» **What to produce**
For this exercise, reproduce the entries below exactly, but only from the line containing "rests(done, N_TILES)" through the line containing "The first rule", both included.

(Data records)

───

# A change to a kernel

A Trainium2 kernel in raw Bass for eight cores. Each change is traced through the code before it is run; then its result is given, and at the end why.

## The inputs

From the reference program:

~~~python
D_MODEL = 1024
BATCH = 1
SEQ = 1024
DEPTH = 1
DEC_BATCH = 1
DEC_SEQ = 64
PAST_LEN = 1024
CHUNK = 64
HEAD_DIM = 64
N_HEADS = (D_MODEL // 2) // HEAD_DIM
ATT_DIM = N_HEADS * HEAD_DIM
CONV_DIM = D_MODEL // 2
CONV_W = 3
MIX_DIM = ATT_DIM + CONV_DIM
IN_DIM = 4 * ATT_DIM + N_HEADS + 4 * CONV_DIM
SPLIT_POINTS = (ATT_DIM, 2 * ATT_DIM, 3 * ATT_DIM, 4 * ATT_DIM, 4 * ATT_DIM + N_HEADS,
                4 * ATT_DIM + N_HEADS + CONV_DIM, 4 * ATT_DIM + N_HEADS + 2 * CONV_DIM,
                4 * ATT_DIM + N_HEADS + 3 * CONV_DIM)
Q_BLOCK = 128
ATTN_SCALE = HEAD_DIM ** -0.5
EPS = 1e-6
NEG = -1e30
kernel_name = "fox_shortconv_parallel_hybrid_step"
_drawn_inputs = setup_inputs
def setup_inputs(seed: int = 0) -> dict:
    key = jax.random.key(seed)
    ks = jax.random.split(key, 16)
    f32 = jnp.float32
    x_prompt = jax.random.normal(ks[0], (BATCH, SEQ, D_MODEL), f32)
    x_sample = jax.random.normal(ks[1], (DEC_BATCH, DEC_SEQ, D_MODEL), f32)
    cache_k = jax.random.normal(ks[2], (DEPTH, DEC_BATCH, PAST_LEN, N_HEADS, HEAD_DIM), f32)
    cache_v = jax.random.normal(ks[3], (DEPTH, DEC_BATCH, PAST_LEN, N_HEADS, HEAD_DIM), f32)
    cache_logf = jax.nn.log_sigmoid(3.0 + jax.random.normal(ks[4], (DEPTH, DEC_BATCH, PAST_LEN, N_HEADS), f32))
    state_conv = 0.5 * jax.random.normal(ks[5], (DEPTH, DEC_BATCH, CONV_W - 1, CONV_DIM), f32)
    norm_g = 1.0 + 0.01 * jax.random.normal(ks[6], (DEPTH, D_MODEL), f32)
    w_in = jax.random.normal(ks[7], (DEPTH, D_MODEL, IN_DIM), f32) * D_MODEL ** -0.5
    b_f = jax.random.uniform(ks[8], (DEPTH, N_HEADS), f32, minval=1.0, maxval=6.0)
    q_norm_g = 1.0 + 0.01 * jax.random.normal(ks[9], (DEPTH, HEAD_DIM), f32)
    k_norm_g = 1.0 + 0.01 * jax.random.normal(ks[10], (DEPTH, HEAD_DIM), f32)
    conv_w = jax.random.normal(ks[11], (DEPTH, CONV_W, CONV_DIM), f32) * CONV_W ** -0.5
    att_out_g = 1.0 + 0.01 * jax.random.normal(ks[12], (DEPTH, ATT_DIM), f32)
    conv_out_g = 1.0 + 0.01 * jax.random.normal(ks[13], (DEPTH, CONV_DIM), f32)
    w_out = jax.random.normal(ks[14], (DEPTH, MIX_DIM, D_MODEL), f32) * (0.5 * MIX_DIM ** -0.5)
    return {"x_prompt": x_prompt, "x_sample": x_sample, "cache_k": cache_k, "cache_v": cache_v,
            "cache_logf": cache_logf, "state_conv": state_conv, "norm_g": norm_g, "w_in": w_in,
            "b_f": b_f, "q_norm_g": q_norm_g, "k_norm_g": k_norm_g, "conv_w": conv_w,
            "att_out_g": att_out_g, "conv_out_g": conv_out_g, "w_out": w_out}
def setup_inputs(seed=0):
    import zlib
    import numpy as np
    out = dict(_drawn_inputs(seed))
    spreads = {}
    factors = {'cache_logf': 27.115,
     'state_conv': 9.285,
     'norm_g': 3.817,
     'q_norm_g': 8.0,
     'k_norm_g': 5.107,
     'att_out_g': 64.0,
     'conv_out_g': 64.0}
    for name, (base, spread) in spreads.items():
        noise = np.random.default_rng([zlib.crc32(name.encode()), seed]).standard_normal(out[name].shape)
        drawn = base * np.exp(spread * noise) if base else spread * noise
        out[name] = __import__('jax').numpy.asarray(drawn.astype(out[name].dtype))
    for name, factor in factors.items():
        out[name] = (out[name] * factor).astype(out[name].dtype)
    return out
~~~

───

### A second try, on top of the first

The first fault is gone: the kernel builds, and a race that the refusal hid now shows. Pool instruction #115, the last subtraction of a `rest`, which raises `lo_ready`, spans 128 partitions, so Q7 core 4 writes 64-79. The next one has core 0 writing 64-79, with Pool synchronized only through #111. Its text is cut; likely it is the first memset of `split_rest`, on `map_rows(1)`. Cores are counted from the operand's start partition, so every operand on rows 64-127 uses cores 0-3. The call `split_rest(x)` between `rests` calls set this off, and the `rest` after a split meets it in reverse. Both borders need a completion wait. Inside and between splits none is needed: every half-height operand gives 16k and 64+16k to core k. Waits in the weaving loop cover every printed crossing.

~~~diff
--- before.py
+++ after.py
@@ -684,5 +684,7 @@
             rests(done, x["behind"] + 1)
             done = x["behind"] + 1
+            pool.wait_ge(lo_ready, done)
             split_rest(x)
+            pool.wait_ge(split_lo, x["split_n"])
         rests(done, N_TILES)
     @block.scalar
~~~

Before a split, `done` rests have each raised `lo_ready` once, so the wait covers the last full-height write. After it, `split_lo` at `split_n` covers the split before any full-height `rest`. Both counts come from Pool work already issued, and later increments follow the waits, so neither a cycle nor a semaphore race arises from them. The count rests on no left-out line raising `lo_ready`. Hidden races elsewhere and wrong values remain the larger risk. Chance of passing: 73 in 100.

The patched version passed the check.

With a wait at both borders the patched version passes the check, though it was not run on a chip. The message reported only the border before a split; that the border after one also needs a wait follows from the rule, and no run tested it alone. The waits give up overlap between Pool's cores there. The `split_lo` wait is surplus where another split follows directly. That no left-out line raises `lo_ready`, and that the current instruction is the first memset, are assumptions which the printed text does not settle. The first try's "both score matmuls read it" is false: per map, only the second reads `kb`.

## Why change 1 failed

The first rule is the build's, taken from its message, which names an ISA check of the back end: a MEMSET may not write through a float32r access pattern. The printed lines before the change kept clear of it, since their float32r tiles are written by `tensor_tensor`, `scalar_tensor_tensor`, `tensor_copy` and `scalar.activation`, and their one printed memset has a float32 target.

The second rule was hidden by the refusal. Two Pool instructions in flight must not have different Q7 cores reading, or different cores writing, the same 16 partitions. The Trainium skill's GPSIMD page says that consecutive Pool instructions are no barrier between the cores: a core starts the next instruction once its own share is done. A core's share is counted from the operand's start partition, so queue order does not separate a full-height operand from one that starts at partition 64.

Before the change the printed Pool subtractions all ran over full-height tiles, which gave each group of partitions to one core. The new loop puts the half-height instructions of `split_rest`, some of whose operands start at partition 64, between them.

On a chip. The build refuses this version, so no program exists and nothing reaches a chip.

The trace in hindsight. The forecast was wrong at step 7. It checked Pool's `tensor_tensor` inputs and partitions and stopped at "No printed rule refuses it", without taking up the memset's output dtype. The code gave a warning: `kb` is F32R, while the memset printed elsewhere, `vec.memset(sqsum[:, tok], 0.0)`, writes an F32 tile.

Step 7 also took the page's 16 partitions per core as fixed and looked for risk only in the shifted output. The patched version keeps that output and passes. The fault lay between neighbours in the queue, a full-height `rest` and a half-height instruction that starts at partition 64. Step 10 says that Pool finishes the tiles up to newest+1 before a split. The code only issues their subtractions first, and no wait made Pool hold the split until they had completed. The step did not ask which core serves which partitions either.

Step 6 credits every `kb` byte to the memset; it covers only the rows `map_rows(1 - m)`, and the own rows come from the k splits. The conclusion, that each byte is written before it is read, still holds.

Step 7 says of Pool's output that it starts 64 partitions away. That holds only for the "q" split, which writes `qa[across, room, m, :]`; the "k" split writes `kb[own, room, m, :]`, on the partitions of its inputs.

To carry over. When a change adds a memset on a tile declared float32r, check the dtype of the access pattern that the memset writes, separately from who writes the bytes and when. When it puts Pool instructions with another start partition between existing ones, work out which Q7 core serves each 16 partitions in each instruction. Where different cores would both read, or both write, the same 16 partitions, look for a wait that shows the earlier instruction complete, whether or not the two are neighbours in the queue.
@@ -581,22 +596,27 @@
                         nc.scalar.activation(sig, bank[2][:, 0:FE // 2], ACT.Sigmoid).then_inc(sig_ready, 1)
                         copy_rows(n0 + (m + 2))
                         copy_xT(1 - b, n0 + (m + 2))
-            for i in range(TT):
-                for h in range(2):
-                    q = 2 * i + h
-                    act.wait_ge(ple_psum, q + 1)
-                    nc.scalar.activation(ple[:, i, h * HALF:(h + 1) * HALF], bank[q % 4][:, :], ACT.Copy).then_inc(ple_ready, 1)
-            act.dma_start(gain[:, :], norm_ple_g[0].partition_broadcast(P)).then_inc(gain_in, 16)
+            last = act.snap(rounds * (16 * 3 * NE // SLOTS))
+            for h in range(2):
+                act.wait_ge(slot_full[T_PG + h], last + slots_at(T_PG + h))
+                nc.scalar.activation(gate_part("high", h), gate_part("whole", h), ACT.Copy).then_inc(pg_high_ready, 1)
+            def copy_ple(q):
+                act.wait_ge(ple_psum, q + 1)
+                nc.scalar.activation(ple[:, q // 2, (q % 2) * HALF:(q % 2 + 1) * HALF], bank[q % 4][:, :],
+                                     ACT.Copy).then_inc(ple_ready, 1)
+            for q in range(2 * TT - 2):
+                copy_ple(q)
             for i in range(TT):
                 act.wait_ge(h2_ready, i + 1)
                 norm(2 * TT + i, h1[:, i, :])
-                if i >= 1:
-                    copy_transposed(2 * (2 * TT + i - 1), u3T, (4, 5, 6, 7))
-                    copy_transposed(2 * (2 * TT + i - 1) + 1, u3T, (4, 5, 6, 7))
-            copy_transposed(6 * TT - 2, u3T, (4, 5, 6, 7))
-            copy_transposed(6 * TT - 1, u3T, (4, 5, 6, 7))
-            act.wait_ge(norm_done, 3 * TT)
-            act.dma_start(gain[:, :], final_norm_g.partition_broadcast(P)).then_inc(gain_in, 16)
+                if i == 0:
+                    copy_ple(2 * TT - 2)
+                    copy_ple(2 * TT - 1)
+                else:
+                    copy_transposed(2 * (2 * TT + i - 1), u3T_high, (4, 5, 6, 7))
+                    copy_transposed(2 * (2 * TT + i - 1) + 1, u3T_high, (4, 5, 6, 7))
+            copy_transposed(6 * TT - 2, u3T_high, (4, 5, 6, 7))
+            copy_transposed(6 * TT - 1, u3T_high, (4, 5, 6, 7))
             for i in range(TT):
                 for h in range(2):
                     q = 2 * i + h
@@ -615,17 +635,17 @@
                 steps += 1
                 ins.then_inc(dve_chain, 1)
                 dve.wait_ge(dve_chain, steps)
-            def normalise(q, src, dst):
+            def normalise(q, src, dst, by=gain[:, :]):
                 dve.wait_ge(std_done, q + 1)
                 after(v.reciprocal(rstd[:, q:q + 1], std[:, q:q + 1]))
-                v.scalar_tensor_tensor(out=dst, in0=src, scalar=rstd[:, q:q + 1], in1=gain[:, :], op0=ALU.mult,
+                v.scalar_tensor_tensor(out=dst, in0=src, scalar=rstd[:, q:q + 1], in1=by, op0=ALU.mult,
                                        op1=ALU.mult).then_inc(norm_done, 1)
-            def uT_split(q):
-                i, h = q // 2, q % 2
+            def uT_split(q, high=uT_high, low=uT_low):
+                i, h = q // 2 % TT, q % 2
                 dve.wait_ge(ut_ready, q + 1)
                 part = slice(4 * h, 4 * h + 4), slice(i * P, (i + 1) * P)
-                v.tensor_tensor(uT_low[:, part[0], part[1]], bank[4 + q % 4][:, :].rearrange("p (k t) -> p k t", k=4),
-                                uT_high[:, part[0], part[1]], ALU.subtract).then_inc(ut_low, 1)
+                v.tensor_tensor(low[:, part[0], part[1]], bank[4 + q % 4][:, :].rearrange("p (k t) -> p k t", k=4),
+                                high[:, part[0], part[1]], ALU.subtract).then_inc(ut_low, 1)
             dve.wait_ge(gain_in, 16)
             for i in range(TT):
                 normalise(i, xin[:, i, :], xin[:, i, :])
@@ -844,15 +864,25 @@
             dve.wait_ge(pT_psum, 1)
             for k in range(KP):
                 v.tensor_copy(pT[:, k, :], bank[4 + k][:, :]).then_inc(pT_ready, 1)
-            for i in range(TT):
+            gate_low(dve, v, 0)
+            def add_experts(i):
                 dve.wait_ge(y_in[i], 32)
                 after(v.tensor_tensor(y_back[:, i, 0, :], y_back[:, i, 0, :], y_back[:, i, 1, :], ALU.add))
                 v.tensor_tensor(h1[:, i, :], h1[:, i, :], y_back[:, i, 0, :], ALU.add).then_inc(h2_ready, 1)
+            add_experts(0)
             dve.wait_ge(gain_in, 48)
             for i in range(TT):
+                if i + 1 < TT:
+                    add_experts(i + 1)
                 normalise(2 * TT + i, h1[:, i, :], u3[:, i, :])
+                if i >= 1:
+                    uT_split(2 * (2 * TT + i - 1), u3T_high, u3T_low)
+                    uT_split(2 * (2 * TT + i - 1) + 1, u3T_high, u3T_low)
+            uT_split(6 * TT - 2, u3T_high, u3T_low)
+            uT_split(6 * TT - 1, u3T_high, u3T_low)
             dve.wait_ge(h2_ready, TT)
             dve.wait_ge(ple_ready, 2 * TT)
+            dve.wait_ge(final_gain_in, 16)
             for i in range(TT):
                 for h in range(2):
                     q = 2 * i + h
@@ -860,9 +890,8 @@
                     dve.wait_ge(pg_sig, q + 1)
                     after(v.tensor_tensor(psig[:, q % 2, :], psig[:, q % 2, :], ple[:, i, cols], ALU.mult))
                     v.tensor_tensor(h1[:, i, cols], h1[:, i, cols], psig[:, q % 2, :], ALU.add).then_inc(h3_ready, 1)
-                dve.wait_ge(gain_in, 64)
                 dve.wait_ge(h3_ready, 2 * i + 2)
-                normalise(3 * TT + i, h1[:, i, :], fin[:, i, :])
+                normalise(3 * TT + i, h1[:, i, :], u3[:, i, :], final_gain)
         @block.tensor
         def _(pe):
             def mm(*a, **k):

───

» **Task response**
         rests(done, N_TILES)
     @block.scalar
~~~

Before a split, `done` rests have each raised `lo_ready` once, so the wait covers the last full-height write. After it, `split_lo` at `split_n` covers the split before any full-height `rest`. Both counts come from Pool work already issued, and later increments follow the waits, so neither a cycle nor a semaphore race arises from them. The count rests on no left-out line raising `lo_ready`. Hidden races elsewhere and wrong values remain the larger risk. Chance of passing: 73 in 100.

The patched version passed the check.

With a wait at both borders the patched version passes the check, though it was not run on a chip. The message reported only the border before a split; that the border after one also needs a wait follows from the rule, and no run tested it alone. The waits give up overlap between Pool's cores there. The `split_lo` wait is surplus where another split follows directly. That no left-out line raises `lo_ready`, and that the current instruction is the first memset, are assumptions which the printed text does not settle. The first try's "both score matmuls read it" is false: per map, only the second reads `kb`.

## Why change 1 failed

The first rule is the build's, taken from its message, which names an ISA check of the back end: a MEMSET may not write through a float32r access pattern. The printed lines before the change kept clear of it, since their float32r tiles are written by `tensor_tensor`, `scalar_tensor_tensor`, `tensor_copy` and `scalar.activation`, and their one printed memset has a float32 target.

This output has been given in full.